* What to work on:
Write out each line from the data below that includes the word "guard".

/---

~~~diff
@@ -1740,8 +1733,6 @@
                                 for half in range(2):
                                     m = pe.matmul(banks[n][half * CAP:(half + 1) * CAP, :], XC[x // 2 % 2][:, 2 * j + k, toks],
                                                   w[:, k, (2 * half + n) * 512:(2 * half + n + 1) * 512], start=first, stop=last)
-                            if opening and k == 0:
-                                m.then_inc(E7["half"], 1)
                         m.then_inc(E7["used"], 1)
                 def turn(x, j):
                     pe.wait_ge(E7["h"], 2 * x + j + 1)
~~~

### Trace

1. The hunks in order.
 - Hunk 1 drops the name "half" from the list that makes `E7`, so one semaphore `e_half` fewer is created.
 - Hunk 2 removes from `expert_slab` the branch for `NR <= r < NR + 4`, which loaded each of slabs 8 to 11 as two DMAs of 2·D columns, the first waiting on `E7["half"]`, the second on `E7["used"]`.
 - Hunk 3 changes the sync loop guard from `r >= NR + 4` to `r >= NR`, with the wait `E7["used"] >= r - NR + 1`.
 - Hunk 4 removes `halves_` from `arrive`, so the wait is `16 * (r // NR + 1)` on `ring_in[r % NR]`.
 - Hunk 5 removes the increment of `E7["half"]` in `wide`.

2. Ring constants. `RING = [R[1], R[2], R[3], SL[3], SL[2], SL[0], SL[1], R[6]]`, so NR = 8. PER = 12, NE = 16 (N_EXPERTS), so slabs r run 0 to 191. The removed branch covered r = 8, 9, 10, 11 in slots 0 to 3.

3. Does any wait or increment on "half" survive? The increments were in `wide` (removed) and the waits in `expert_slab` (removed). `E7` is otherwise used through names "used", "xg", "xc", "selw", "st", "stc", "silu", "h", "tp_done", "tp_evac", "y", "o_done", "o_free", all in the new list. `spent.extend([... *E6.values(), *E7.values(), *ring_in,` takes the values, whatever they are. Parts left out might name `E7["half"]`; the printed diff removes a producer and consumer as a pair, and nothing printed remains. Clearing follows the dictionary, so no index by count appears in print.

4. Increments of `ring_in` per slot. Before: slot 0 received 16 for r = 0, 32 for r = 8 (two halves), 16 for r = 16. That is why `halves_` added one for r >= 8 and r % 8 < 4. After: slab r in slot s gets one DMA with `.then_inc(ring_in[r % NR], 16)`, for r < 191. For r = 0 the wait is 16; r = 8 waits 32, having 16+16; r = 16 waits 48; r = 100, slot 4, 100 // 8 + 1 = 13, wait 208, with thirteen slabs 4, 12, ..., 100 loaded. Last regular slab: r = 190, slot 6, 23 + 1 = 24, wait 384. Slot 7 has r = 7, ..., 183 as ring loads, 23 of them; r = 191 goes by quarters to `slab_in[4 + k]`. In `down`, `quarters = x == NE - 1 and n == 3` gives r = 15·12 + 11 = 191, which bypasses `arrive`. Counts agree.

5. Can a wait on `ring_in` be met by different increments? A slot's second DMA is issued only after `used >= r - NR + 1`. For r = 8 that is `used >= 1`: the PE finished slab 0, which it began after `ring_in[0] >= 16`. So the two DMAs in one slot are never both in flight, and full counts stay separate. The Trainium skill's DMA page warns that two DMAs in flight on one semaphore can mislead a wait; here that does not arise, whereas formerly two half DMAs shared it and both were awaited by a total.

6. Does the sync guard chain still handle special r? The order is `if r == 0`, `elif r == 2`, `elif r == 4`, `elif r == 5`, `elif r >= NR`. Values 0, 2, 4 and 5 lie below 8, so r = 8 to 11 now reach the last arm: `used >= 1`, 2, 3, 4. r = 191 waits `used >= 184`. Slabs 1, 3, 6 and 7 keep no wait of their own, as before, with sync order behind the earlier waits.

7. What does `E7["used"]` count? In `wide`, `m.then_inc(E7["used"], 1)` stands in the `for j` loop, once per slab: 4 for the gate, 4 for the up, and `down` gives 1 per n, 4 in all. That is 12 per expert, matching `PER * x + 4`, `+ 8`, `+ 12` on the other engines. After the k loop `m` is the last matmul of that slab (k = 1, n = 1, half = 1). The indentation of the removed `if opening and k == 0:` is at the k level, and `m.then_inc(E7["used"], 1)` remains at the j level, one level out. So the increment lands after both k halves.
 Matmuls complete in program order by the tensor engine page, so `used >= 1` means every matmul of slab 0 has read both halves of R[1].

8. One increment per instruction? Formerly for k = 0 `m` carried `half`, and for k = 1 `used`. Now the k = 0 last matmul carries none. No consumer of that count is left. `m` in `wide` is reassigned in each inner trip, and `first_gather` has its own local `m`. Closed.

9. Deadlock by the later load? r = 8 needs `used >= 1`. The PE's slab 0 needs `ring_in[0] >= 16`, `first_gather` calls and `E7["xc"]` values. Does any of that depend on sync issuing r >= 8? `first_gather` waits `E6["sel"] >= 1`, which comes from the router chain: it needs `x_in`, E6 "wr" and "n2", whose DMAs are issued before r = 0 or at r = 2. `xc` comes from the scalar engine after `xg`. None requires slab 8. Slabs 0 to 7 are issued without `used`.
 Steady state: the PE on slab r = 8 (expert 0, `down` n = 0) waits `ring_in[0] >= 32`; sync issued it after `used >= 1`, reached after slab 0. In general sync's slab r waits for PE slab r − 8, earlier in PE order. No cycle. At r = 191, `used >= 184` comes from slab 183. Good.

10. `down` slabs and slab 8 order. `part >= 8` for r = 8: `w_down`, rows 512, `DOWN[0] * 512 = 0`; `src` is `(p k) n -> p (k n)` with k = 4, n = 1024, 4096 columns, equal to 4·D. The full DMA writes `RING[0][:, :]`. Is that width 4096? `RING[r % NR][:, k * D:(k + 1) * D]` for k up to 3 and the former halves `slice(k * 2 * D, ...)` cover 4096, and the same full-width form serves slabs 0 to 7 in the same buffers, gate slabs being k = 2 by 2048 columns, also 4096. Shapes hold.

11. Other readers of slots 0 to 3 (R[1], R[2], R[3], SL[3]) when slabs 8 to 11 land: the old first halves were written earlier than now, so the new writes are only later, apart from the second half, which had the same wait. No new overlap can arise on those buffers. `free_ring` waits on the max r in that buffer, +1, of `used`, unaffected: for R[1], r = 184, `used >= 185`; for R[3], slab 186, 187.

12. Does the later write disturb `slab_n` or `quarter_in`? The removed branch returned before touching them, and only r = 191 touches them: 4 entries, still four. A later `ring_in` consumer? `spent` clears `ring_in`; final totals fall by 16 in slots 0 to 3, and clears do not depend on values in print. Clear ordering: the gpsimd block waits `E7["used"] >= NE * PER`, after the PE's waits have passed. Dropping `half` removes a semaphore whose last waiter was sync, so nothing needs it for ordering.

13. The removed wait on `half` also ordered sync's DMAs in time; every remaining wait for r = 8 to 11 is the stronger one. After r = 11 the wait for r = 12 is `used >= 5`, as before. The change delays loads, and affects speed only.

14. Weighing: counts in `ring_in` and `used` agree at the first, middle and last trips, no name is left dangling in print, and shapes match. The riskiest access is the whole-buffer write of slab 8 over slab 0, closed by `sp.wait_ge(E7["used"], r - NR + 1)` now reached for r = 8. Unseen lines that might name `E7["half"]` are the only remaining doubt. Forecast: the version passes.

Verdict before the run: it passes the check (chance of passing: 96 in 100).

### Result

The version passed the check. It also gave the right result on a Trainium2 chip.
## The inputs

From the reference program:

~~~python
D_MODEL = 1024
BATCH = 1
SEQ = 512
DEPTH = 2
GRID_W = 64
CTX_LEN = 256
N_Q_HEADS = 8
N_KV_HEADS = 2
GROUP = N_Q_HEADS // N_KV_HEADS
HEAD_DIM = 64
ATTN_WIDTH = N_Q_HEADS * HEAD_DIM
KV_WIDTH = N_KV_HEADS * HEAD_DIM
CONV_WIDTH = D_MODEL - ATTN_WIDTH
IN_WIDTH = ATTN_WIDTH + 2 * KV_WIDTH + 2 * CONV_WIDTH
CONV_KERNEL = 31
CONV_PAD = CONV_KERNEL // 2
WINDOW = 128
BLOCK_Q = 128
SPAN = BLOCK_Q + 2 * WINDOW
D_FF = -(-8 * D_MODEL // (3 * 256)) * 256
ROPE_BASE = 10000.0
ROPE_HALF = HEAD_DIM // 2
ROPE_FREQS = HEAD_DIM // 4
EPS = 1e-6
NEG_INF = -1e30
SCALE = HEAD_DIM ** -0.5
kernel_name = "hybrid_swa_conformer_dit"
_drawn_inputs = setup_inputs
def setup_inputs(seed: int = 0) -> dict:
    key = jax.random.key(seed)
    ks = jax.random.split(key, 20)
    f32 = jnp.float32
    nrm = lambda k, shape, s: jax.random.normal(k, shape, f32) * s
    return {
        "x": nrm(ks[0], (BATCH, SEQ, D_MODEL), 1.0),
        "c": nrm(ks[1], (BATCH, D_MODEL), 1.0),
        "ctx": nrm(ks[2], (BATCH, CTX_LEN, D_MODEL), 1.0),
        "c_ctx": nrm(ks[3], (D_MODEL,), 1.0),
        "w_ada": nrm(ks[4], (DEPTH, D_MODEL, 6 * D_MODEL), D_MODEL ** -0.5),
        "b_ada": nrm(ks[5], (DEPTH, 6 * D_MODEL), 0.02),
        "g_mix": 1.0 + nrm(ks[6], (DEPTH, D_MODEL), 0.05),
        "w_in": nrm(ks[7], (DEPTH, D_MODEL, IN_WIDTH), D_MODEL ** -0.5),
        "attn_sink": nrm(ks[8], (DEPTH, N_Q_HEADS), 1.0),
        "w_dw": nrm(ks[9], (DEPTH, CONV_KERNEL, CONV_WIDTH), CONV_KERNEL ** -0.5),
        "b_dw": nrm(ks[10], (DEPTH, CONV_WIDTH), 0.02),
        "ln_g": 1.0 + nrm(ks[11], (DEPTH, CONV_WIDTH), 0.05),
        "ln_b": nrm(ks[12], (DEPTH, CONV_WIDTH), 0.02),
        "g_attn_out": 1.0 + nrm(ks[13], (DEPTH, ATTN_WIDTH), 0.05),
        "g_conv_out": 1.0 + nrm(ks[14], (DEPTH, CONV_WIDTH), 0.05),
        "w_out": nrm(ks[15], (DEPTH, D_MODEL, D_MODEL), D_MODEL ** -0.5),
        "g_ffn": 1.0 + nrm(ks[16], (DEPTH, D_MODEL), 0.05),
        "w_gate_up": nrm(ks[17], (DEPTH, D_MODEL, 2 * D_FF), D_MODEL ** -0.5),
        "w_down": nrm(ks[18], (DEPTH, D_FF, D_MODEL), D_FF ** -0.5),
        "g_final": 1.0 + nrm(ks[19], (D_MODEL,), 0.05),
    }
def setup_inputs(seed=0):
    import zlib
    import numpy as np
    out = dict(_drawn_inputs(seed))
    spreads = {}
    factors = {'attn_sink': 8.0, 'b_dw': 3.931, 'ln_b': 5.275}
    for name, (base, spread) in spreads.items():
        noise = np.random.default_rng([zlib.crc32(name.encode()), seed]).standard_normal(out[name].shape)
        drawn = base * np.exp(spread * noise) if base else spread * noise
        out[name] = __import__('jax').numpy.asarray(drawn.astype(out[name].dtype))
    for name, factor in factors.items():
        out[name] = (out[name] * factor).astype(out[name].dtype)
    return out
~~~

\---

* Answer to the problem:
 - Hunk 3 changes the sync loop guard from `r >= NR + 4` to `r >= NR`, with the wait `E7["used"] >= r - NR + 1`.
6. Does the sync guard chain still handle special r? The order is `if r == 0`, `elif r == 2`, `elif r == 4`, `elif r == 5`, `elif r >= NR`. Values 0, 2, 4 and 5 lie below 8, so r = 8 to 11 now reach the last arm: `used >= 1`, 2, 3, 4. r = 191 waits `used >= 184`. Slabs 1, 3, 6 and 7 keep no wait of their own, as before, with sync order behind the earlier waits.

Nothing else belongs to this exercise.